Saved data entries:
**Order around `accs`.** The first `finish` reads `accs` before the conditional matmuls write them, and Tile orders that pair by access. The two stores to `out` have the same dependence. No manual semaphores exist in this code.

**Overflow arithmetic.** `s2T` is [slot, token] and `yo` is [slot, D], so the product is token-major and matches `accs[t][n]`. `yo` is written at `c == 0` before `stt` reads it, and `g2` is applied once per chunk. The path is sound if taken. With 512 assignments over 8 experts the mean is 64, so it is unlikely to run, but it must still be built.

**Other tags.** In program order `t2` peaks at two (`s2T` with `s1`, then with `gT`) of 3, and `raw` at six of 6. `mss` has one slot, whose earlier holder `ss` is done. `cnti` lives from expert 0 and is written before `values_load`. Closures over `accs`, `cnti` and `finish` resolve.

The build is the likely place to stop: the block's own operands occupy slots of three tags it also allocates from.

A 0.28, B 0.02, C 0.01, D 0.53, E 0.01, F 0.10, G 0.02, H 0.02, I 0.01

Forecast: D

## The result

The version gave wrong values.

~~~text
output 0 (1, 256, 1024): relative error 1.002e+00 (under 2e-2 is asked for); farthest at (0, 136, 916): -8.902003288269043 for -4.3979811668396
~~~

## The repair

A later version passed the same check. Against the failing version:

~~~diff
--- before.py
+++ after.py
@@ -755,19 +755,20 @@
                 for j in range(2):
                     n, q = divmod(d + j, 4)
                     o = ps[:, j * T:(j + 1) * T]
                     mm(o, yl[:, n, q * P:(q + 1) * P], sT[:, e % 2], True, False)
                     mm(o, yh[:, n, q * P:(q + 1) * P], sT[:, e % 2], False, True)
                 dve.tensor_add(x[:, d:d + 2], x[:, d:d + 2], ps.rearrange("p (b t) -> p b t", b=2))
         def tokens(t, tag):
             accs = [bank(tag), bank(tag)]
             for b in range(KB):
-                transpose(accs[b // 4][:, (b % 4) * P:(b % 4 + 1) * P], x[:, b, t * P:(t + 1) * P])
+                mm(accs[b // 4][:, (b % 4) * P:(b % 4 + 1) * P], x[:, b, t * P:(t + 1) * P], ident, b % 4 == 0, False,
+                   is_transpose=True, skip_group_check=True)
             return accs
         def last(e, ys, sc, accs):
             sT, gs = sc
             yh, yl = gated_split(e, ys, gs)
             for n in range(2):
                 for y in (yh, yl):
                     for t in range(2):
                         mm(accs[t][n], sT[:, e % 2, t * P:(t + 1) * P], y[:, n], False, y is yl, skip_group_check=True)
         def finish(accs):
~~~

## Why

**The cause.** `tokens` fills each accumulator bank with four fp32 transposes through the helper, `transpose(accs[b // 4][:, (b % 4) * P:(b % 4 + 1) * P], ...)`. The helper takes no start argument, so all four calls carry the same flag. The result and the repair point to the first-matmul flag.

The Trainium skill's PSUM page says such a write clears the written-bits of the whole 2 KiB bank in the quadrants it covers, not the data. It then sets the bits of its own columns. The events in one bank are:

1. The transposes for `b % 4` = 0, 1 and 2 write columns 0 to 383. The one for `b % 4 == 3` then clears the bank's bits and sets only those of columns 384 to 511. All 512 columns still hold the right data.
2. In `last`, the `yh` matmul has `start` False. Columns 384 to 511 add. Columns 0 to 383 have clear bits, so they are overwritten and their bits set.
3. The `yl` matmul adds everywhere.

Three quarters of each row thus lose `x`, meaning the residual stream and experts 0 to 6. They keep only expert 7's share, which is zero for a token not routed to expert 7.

---

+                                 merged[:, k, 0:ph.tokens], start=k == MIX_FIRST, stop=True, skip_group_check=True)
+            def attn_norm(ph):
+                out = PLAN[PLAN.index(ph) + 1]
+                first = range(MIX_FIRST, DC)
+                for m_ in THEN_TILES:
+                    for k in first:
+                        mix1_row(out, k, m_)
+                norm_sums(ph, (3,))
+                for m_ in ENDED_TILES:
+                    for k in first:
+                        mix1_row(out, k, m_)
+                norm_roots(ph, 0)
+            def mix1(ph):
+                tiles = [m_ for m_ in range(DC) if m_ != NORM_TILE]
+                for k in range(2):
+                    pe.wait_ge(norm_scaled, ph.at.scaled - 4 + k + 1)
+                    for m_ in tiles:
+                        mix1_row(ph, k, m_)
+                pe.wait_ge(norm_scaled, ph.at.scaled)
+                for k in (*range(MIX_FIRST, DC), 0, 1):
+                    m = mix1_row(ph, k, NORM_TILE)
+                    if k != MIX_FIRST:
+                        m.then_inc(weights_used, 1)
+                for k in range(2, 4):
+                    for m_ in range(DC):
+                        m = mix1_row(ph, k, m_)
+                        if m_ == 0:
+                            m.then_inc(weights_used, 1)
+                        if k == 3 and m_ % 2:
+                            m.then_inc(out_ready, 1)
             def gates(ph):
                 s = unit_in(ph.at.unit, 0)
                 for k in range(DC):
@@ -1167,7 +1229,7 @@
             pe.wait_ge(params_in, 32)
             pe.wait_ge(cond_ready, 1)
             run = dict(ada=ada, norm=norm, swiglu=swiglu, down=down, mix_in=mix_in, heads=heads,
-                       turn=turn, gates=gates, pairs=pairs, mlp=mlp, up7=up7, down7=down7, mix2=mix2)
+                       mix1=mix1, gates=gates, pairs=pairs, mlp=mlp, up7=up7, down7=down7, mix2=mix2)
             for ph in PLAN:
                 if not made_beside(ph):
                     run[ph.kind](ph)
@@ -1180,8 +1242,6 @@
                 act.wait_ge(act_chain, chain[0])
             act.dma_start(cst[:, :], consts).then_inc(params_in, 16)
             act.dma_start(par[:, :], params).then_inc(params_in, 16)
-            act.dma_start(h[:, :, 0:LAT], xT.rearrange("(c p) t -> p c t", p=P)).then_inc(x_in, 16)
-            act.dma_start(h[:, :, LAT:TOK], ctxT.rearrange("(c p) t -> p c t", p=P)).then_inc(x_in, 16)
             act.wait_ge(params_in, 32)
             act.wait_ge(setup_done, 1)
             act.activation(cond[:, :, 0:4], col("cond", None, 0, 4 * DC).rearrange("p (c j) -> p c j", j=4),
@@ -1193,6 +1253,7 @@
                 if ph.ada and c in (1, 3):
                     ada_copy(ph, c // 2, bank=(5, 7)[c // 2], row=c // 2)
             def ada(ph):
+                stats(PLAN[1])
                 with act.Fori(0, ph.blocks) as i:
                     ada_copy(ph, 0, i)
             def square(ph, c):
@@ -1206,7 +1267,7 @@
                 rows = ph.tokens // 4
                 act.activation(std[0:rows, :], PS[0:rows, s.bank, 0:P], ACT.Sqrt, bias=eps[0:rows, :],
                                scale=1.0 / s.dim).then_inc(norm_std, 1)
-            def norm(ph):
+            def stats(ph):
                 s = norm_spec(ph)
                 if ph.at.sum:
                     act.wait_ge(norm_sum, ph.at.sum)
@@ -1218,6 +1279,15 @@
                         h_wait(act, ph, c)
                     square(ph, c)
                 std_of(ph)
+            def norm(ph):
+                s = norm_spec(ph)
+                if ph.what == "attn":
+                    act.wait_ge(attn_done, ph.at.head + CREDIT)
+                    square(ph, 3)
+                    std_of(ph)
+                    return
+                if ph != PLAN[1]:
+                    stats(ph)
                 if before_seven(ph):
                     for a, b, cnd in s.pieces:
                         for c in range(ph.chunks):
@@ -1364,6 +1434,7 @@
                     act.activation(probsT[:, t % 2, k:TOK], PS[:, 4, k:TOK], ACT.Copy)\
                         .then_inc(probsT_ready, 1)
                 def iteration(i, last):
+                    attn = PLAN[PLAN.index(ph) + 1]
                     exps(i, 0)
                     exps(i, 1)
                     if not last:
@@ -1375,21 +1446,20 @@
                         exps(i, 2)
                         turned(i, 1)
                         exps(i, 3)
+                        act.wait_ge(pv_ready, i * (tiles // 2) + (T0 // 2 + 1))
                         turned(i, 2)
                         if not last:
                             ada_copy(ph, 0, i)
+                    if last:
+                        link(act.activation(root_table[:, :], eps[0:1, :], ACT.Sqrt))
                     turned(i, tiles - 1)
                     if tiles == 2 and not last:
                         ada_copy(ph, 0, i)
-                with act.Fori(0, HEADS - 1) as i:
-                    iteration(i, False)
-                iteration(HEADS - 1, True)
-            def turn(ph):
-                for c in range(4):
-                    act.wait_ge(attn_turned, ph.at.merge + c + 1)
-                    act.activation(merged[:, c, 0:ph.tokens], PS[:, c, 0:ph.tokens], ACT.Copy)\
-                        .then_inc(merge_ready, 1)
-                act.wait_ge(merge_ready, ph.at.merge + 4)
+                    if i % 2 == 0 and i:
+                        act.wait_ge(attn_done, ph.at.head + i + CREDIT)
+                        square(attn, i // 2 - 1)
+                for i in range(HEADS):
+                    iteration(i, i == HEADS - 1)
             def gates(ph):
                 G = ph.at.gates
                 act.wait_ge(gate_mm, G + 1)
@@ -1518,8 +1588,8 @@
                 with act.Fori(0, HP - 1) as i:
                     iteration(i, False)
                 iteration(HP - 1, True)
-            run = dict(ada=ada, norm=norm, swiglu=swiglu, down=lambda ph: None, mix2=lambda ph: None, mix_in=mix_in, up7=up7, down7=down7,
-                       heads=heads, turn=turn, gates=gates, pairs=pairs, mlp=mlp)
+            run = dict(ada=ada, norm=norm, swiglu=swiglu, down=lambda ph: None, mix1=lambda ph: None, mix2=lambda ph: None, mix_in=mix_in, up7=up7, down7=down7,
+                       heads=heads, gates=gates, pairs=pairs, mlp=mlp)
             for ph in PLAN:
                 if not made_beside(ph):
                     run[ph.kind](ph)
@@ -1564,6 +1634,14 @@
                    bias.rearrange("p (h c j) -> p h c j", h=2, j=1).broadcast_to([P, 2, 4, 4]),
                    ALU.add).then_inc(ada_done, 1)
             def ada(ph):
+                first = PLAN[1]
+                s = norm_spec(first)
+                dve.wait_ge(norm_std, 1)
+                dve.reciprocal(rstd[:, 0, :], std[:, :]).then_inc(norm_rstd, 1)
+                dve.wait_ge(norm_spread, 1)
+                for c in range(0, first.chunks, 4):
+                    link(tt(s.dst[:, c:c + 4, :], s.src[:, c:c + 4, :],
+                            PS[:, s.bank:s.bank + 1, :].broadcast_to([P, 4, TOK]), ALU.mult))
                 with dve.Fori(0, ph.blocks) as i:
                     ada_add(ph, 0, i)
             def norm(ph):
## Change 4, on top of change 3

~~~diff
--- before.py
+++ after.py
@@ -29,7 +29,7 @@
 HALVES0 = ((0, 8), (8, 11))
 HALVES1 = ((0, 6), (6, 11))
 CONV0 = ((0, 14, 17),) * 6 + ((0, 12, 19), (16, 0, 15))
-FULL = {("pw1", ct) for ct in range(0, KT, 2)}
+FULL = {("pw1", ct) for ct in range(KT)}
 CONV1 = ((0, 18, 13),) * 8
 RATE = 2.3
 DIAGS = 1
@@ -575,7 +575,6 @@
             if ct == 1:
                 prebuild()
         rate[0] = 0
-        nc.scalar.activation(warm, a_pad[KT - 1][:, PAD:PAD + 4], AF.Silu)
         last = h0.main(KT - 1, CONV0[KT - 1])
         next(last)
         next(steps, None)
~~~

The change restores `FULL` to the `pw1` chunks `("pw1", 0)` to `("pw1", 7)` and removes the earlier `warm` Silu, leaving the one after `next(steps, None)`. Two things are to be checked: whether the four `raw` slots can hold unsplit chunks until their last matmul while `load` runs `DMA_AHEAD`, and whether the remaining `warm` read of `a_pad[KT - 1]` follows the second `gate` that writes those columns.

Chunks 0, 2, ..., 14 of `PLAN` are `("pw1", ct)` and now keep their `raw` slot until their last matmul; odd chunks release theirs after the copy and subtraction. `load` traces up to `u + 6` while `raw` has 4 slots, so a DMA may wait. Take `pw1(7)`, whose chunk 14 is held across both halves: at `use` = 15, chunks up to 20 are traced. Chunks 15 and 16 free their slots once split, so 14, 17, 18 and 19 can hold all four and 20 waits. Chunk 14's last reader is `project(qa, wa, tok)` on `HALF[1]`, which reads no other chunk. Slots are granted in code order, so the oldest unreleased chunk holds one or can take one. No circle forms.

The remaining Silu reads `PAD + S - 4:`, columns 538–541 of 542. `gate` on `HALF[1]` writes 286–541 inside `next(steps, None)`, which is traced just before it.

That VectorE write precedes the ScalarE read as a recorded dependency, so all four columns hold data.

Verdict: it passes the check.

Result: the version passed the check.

--

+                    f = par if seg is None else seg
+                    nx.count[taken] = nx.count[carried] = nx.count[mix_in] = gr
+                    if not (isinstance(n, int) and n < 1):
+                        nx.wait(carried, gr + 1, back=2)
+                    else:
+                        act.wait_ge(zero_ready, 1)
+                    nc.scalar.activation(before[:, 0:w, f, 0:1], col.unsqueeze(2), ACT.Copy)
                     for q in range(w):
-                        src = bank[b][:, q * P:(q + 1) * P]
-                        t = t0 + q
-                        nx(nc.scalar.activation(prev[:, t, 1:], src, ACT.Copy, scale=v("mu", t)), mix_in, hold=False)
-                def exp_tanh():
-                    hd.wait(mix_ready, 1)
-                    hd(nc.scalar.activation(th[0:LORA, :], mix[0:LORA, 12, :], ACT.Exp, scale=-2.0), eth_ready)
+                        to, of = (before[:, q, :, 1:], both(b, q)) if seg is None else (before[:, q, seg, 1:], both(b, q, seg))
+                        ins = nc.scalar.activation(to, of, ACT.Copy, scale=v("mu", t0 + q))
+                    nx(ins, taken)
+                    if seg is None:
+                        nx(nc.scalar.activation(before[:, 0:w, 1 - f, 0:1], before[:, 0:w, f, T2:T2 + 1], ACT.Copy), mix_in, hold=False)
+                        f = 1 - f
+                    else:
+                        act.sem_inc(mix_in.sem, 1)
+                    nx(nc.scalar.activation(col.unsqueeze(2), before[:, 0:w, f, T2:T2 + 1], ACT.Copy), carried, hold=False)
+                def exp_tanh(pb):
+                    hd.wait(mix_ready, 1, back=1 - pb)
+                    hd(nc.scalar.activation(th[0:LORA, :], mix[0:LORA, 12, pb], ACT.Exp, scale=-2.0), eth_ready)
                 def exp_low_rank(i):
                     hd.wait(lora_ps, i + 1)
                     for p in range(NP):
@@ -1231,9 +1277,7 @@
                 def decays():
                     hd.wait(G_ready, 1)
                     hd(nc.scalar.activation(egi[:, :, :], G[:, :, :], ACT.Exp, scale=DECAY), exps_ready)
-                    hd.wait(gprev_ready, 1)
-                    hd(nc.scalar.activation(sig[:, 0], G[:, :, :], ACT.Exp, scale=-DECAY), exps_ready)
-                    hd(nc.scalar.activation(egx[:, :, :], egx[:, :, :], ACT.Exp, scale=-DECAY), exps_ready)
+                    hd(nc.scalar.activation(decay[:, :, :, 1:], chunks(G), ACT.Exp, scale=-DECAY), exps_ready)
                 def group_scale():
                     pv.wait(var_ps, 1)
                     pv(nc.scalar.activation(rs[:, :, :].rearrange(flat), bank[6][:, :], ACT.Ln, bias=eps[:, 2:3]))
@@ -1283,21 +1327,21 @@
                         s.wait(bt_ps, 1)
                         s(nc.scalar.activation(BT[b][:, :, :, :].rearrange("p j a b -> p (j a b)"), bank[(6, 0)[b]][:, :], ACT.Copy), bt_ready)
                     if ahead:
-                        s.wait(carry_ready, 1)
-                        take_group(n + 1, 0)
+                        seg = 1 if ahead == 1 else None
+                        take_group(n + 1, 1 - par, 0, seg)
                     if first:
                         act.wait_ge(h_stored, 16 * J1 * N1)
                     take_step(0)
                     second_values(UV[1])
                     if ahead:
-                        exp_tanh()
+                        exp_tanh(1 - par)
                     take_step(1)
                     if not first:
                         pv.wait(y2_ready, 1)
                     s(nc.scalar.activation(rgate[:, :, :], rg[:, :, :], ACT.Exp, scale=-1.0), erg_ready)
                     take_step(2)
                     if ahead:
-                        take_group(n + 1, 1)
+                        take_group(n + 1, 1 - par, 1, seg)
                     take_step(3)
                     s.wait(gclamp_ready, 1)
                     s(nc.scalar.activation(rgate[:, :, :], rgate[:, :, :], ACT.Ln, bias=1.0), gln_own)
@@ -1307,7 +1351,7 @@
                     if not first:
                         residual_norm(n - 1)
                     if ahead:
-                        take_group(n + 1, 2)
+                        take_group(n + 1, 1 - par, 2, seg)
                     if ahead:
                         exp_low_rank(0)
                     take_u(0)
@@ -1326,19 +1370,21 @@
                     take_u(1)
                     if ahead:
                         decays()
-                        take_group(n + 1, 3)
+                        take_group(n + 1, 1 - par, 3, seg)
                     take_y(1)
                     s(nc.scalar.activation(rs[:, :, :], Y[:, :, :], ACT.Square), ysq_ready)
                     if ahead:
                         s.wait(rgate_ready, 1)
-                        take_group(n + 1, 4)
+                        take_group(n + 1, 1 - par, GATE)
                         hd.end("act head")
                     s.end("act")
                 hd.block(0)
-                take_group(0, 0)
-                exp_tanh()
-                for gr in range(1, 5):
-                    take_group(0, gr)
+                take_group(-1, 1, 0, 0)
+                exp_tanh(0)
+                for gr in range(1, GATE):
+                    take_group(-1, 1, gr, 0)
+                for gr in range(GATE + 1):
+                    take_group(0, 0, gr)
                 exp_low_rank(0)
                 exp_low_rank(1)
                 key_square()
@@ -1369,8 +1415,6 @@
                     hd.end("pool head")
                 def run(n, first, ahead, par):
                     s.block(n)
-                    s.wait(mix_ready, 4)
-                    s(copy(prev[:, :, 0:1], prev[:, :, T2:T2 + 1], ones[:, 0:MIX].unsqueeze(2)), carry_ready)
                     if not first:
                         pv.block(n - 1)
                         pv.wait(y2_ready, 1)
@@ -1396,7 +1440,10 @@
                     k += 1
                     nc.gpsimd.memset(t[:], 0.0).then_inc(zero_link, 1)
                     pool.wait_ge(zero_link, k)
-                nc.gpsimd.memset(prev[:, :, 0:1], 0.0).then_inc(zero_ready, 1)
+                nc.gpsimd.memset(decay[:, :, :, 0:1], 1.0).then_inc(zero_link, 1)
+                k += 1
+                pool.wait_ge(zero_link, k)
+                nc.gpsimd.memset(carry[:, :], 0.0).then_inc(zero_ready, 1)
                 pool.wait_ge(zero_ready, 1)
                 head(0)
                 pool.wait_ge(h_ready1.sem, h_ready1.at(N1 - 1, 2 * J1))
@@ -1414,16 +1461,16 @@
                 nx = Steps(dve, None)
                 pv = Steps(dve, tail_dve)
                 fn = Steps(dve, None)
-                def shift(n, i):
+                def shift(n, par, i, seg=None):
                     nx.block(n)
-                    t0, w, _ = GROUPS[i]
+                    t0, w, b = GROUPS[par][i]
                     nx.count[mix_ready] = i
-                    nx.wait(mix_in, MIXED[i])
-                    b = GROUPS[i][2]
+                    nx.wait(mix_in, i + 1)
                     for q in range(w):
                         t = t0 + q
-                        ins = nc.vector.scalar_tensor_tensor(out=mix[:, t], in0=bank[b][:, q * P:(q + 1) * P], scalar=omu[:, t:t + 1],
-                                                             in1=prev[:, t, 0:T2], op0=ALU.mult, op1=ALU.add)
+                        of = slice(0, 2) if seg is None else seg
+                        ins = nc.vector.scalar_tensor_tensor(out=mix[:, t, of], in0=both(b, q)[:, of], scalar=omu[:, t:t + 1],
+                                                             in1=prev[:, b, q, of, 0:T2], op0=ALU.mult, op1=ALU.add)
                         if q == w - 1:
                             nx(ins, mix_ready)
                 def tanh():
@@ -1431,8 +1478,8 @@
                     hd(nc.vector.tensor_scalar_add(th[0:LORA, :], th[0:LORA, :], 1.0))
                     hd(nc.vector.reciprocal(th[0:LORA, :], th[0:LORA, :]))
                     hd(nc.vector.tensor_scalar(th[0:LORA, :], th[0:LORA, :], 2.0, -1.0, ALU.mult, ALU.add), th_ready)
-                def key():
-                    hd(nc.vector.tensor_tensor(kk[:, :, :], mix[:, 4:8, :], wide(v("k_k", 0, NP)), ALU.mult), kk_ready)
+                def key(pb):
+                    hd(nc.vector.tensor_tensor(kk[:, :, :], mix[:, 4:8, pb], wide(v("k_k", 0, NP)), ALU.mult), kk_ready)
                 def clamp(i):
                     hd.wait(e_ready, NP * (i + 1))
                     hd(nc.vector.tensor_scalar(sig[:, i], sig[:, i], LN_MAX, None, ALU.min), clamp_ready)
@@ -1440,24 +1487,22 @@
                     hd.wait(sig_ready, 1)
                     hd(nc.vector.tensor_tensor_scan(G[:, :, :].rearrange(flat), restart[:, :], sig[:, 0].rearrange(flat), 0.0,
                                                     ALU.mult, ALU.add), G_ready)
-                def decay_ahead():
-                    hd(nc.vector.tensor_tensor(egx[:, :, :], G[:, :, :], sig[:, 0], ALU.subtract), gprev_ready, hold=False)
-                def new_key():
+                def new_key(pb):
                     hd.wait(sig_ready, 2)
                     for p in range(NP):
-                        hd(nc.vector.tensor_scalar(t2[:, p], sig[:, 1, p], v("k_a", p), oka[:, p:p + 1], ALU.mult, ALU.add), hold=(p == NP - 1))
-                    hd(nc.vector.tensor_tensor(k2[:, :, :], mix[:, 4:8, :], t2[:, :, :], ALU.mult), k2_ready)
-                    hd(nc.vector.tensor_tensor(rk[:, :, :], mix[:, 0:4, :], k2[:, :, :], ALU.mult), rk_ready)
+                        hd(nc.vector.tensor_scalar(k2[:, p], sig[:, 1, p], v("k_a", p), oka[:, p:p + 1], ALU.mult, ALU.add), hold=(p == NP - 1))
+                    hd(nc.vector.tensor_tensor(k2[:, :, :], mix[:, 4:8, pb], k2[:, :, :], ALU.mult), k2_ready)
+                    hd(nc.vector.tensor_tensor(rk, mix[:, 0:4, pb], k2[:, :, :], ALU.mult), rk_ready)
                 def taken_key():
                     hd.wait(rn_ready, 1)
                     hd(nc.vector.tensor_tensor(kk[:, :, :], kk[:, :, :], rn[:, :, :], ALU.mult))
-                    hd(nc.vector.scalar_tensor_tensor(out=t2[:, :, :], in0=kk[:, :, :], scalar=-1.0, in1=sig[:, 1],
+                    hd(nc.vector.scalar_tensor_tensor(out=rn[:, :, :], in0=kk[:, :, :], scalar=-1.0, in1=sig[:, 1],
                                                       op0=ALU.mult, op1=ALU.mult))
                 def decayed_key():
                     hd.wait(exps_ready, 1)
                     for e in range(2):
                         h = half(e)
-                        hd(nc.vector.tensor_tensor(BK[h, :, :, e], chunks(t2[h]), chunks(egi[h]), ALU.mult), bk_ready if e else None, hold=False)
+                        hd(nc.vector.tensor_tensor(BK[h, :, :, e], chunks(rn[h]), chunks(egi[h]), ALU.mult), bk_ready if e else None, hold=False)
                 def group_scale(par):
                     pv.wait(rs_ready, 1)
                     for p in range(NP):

[EXERCISE]:
Taking the entries above, write out exactly the lines starting with the line containing "ACT.Ln, bias=1.0), gln_own)" and going on through the line containing "take_group(n + 1, 2)", both included, and nothing else.

[OUTPUT FOR THIS TASK]:
                     s(nc.scalar.activation(rgate[:, :, :], rgate[:, :, :], ACT.Ln, bias=1.0), gln_own)
@@ -1307,7 +1351,7 @@
                     if not first:
                         residual_norm(n - 1)
                     if ahead:
-                        take_group(n + 1, 2)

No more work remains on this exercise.